_TASK DIRECTIONS_: From the first line of the data below through the line holding "mx = ps[0][:, 3", write out each line exactly as it stands.
BEGIN DATA PROVIDED
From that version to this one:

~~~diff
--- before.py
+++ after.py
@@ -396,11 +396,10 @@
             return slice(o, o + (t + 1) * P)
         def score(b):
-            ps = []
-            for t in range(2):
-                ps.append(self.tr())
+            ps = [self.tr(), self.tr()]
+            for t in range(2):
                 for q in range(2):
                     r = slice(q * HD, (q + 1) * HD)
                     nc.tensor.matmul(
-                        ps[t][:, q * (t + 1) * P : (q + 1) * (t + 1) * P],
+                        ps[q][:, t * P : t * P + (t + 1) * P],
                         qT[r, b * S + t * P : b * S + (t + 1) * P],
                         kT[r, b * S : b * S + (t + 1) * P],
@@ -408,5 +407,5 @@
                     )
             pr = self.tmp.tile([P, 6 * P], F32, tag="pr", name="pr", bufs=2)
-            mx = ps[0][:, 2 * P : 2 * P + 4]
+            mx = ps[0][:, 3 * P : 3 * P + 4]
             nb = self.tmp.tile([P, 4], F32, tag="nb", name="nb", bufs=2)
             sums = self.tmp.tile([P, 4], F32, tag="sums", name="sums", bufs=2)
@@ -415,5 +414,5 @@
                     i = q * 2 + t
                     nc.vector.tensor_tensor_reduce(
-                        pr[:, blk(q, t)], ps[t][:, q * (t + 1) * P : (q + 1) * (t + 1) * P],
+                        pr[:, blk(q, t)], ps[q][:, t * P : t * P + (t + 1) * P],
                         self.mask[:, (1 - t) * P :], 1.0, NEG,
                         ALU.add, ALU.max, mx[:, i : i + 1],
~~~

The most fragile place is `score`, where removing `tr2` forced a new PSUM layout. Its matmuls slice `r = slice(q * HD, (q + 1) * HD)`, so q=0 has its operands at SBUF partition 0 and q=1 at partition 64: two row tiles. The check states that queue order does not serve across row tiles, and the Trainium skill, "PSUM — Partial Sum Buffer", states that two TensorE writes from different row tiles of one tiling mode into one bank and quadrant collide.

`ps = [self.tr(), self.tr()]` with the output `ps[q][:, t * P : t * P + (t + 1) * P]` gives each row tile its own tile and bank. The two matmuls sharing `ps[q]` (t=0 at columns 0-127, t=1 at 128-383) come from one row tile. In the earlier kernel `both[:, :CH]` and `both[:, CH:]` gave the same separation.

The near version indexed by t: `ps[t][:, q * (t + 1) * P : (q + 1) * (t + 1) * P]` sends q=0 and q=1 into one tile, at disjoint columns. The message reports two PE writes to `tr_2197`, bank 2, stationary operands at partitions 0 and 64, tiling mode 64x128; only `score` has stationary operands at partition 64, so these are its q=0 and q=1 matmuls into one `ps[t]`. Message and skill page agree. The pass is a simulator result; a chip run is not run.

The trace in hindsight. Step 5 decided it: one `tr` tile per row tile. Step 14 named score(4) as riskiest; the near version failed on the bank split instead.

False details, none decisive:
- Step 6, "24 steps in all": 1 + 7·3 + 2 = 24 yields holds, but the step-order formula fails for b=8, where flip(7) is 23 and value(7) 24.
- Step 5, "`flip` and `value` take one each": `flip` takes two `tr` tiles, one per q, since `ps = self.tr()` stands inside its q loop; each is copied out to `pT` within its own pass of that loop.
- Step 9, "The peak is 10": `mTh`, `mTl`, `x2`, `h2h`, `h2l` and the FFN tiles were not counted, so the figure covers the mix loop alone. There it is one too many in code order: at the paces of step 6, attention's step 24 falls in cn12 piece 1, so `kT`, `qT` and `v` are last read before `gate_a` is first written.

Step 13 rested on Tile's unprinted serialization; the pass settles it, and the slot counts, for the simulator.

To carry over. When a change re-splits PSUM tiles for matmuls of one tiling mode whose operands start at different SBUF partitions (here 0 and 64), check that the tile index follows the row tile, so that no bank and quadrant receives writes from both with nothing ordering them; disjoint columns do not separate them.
END DATA PROVIDED
_RESPONSE TO THIS TASK_:
From that version to this one:

~~~diff
--- before.py
+++ after.py
@@ -396,11 +396,10 @@
             return slice(o, o + (t + 1) * P)
         def score(b):
-            ps = []
-            for t in range(2):
-                ps.append(self.tr())
+            ps = [self.tr(), self.tr()]
+            for t in range(2):
                 for q in range(2):
                     r = slice(q * HD, (q + 1) * HD)
                     nc.tensor.matmul(
-                        ps[t][:, q * (t + 1) * P : (q + 1) * (t + 1) * P],
+                        ps[q][:, t * P : t * P + (t + 1) * P],
                         qT[r, b * S + t * P : b * S + (t + 1) * P],
                         kT[r, b * S : b * S + (t + 1) * P],
@@ -408,5 +407,5 @@
                     )
             pr = self.tmp.tile([P, 6 * P], F32, tag="pr", name="pr", bufs=2)
-            mx = ps[0][:, 2 * P : 2 * P + 4]
+            mx = ps[0][:, 3 * P : 3 * P + 4]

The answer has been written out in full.